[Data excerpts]
-- Opening Marker --

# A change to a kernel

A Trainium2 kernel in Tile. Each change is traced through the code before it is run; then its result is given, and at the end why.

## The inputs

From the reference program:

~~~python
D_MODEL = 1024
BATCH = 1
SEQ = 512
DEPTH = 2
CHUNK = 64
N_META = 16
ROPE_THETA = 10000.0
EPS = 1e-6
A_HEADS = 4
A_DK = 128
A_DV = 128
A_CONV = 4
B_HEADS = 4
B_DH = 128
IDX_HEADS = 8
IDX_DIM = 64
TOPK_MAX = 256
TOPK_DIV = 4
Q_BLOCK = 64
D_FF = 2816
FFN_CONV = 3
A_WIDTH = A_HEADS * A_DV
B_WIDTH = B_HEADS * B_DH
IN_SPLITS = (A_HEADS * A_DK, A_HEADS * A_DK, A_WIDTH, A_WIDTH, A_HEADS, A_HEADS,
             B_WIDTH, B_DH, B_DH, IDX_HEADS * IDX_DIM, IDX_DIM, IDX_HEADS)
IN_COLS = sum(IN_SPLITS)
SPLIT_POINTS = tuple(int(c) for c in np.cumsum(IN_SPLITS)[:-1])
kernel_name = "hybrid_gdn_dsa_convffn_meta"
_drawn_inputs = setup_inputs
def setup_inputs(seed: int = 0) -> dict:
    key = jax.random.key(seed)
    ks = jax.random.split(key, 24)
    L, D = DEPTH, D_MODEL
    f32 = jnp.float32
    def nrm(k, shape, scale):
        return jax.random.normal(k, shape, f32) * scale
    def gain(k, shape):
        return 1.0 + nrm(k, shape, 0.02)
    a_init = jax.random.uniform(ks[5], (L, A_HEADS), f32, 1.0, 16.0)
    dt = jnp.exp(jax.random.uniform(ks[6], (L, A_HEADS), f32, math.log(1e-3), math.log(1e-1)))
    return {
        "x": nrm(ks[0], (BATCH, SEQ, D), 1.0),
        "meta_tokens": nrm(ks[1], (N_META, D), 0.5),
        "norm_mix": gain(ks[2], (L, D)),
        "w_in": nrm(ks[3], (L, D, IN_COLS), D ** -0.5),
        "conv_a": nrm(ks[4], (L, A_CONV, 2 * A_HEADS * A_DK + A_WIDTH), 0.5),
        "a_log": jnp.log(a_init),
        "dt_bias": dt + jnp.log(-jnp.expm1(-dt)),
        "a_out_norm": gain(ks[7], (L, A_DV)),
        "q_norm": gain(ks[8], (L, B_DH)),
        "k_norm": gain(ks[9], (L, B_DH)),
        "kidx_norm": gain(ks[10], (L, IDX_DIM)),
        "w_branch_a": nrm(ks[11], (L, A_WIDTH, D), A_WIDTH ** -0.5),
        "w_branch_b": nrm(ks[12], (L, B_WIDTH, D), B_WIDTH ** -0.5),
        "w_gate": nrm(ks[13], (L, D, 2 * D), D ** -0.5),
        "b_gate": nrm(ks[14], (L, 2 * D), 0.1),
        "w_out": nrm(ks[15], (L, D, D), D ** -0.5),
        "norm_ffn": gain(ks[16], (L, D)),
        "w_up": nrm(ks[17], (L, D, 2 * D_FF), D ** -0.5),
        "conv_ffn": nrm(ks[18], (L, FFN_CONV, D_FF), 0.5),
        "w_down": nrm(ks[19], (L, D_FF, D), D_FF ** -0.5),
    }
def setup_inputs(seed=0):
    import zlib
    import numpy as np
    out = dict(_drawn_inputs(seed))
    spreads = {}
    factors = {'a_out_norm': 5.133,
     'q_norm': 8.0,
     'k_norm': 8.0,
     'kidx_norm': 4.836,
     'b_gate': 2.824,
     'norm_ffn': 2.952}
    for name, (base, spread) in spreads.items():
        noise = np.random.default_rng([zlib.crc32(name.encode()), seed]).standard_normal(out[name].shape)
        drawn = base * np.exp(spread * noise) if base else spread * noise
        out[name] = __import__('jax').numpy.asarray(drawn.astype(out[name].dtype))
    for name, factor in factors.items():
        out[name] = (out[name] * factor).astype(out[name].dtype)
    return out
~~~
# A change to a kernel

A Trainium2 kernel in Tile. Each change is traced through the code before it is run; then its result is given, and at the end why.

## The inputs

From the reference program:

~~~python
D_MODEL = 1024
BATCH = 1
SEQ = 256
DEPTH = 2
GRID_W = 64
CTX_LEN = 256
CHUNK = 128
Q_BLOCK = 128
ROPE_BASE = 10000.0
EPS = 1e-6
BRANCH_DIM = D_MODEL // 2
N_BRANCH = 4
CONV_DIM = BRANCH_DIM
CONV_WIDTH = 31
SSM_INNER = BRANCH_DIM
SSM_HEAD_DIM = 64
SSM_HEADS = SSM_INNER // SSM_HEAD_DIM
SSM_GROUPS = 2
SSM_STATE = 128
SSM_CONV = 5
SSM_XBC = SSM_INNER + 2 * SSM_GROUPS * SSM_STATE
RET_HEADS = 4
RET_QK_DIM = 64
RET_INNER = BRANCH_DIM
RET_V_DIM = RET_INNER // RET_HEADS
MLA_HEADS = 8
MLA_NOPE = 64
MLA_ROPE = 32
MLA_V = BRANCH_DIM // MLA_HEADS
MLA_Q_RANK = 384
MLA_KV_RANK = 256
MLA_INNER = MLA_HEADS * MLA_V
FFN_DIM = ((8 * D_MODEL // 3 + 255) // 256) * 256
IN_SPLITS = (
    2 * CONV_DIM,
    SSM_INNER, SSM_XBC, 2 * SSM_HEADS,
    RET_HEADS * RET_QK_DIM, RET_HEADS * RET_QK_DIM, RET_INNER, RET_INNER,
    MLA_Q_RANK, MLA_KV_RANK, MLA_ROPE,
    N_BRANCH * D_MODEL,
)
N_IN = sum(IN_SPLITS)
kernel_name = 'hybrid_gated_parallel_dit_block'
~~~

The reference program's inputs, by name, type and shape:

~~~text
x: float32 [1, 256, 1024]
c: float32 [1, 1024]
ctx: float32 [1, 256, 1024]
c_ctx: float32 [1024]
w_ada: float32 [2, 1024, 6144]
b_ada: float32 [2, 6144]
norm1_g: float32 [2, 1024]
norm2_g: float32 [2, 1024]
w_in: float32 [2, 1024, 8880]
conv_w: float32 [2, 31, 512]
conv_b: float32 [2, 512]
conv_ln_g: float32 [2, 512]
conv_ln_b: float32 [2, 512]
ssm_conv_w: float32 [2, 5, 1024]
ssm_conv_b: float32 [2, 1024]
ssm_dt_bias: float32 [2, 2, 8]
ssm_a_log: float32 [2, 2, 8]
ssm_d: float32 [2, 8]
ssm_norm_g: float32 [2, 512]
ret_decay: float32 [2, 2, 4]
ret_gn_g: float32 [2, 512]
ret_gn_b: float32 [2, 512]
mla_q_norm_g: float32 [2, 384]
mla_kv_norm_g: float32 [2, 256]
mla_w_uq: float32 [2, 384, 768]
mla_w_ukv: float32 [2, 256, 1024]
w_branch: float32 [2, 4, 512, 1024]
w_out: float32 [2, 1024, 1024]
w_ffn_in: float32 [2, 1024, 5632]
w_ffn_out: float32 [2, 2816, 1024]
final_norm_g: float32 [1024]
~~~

-- Closing Marker --

[DIRECTIONS FOR THIS TASK]
Could you transcribe all of the data exactly as it is given?

[REPLY]
# A change to a kernel

A Trainium2 kernel in Tile. Each change is traced through the code before it is run; then its result is given, and at the end why.

## The inputs

From the reference program:

~~~python
D_MODEL = 1024
BATCH = 1
SEQ = 512
DEPTH = 2
CHUNK = 64
N_META = 16
ROPE_THETA = 10000.0
EPS = 1e-6
A_HEADS = 4
A_DK = 128
A_DV = 128
A_CONV = 4
B_HEADS = 4
B_DH = 128
IDX_HEADS = 8
IDX_DIM = 64
TOPK_MAX = 256
TOPK_DIV = 4
Q_BLOCK = 64
D_FF = 2816
FFN_CONV = 3
A_WIDTH = A_HEADS * A_DV
B_WIDTH = B_HEADS * B_DH
IN_SPLITS = (A_HEADS * A_DK, A_HEADS * A_DK, A_WIDTH, A_WIDTH, A_HEADS, A_HEADS,
             B_WIDTH, B_DH, B_DH, IDX_HEADS * IDX_DIM, IDX_DIM, IDX_HEADS)
IN_COLS = sum(IN_SPLITS)
SPLIT_POINTS = tuple(int(c) for c in np.cumsum(IN_SPLITS)[:-1])
kernel_name = "hybrid_gdn_dsa_convffn_meta"
_drawn_inputs = setup_inputs
def setup_inputs(seed: int = 0) -> dict:
    key = jax.random.key(seed)
    ks = jax.random.split(key, 24)
    L, D = DEPTH, D_MODEL
    f32 = jnp.float32
    def nrm(k, shape, scale):
        return jax.random.normal(k, shape, f32) * scale
    def gain(k, shape):
        return 1.0 + nrm(k, shape, 0.02)
    a_init = jax.random.uniform(ks[5], (L, A_HEADS), f32, 1.0, 16.0)
    dt = jnp.exp(jax.random.uniform(ks[6], (L, A_HEADS), f32, math.log(1e-3), math.log(1e-1)))
    return {
        "x": nrm(ks[0], (BATCH, SEQ, D), 1.0),
        "meta_tokens": nrm(ks[1], (N_META, D), 0.5),
        "norm_mix": gain(ks[2], (L, D)),
        "w_in": nrm(ks[3], (L, D, IN_COLS), D ** -0.5),
        "conv_a": nrm(ks[4], (L, A_CONV, 2 * A_HEADS * A_DK + A_WIDTH), 0.5),
        "a_log": jnp.log(a_init),
        "dt_bias": dt + jnp.log(-jnp.expm1(-dt)),
        "a_out_norm": gain(ks[7], (L, A_DV)),
        "q_norm": gain(ks[8], (L, B_DH)),
        "k_norm": gain(ks[9], (L, B_DH)),
        "kidx_norm": gain(ks[10], (L, IDX_DIM)),
        "w_branch_a": nrm(ks[11], (L, A_WIDTH, D), A_WIDTH ** -0.5),
        "w_branch_b": nrm(ks[12], (L, B_WIDTH, D), B_WIDTH ** -0.5),
        "w_gate": nrm(ks[13], (L, D, 2 * D), D ** -0.5),
        "b_gate": nrm(ks[14], (L, 2 * D), 0.1),
        "w_out": nrm(ks[15], (L, D, D), D ** -0.5),
        "norm_ffn": gain(ks[16], (L, D)),
        "w_up": nrm(ks[17], (L, D, 2 * D_FF), D ** -0.5),
        "conv_ffn": nrm(ks[18], (L, FFN_CONV, D_FF), 0.5),
        "w_down": nrm(ks[19], (L, D_FF, D), D_FF ** -0.5),
    }
def setup_inputs(seed=0):
    import zlib
    import numpy as np
    out = dict(_drawn_inputs(seed))
    spreads = {}
    factors = {'a_out_norm': 5.133,
     'q_norm': 8.0,
     'k_norm': 8.0,
     'kidx_norm': 4.836,
     'b_gate': 2.824,
     'norm_ffn': 2.952}
    for name, (base, spread) in spreads.items():
        noise = np.random.default_rng([zlib.crc32(name.encode()), seed]).standard_normal(out[name].shape)
        drawn = base * np.exp(spread * noise) if base else spread * noise
        out[name] = __import__('jax').numpy.asarray(drawn.astype(out[name].dtype))
    for name, factor in factors.items():
        out[name] = (out[name] * factor).astype(out[name].dtype)
    return out
~~~
# A change to a kernel

A Trainium2 kernel in Tile. Each change is traced through the code before it is run; then its result is given, and at the end why.

## The inputs

From the reference program:

~~~python
D_MODEL = 1024
BATCH = 1
SEQ = 256
DEPTH = 2
GRID_W = 64
CTX_LEN = 256
CHUNK = 128
Q_BLOCK = 128
ROPE_BASE = 10000.0
EPS = 1e-6
BRANCH_DIM = D_MODEL // 2
N_BRANCH = 4
CONV_DIM = BRANCH_DIM
CONV_WIDTH = 31
SSM_INNER = BRANCH_DIM
SSM_HEAD_DIM = 64
SSM_HEADS = SSM_INNER // SSM_HEAD_DIM
SSM_GROUPS = 2
SSM_STATE = 128
SSM_CONV = 5
SSM_XBC = SSM_INNER + 2 * SSM_GROUPS * SSM_STATE
RET_HEADS = 4
RET_QK_DIM = 64
RET_INNER = BRANCH_DIM
RET_V_DIM = RET_INNER // RET_HEADS
MLA_HEADS = 8
MLA_NOPE = 64
MLA_ROPE = 32
MLA_V = BRANCH_DIM // MLA_HEADS
MLA_Q_RANK = 384
MLA_KV_RANK = 256
MLA_INNER = MLA_HEADS * MLA_V
FFN_DIM = ((8 * D_MODEL // 3 + 255) // 256) * 256
IN_SPLITS = (
    2 * CONV_DIM,
    SSM_INNER, SSM_XBC, 2 * SSM_HEADS,
    RET_HEADS * RET_QK_DIM, RET_HEADS * RET_QK_DIM, RET_INNER, RET_INNER,
    MLA_Q_RANK, MLA_KV_RANK, MLA_ROPE,
    N_BRANCH * D_MODEL,
)
N_IN = sum(IN_SPLITS)
kernel_name = 'hybrid_gated_parallel_dit_block'
~~~

The reference program's inputs, by name, type and shape:

~~~text
x: float32 [1, 256, 1024]
c: float32 [1, 1024]
ctx: float32 [1, 256, 1024]
c_ctx: float32 [1024]
w_ada: float32 [2, 1024, 6144]
b_ada: float32 [2, 6144]
norm1_g: float32 [2, 1024]
norm2_g: float32 [2, 1024]
w_in: float32 [2, 1024, 8880]
conv_w: float32 [2, 31, 512]
conv_b: float32 [2, 512]
conv_ln_g: float32 [2, 512]
conv_ln_b: float32 [2, 512]
ssm_conv_w: float32 [2, 5, 1024]
ssm_conv_b: float32 [2, 1024]
ssm_dt_bias: float32 [2, 2, 8]
ssm_a_log: float32 [2, 2, 8]
ssm_d: float32 [2, 8]
ssm_norm_g: float32 [2, 512]
ret_decay: float32 [2, 2, 4]
ret_gn_g: float32 [2, 512]
ret_gn_b: float32 [2, 512]
mla_q_norm_g: float32 [2, 384]
mla_kv_norm_g: float32 [2, 256]
mla_w_uq: float32 [2, 384, 768]
mla_w_ukv: float32 [2, 256, 1024]
w_branch: float32 [2, 4, 512, 1024]
w_out: float32 [2, 1024, 1024]
w_ffn_in: float32 [2, 1024, 5632]
w_ffn_out: float32 [2, 2816, 1024]
final_norm_g: float32 [1024]
~~~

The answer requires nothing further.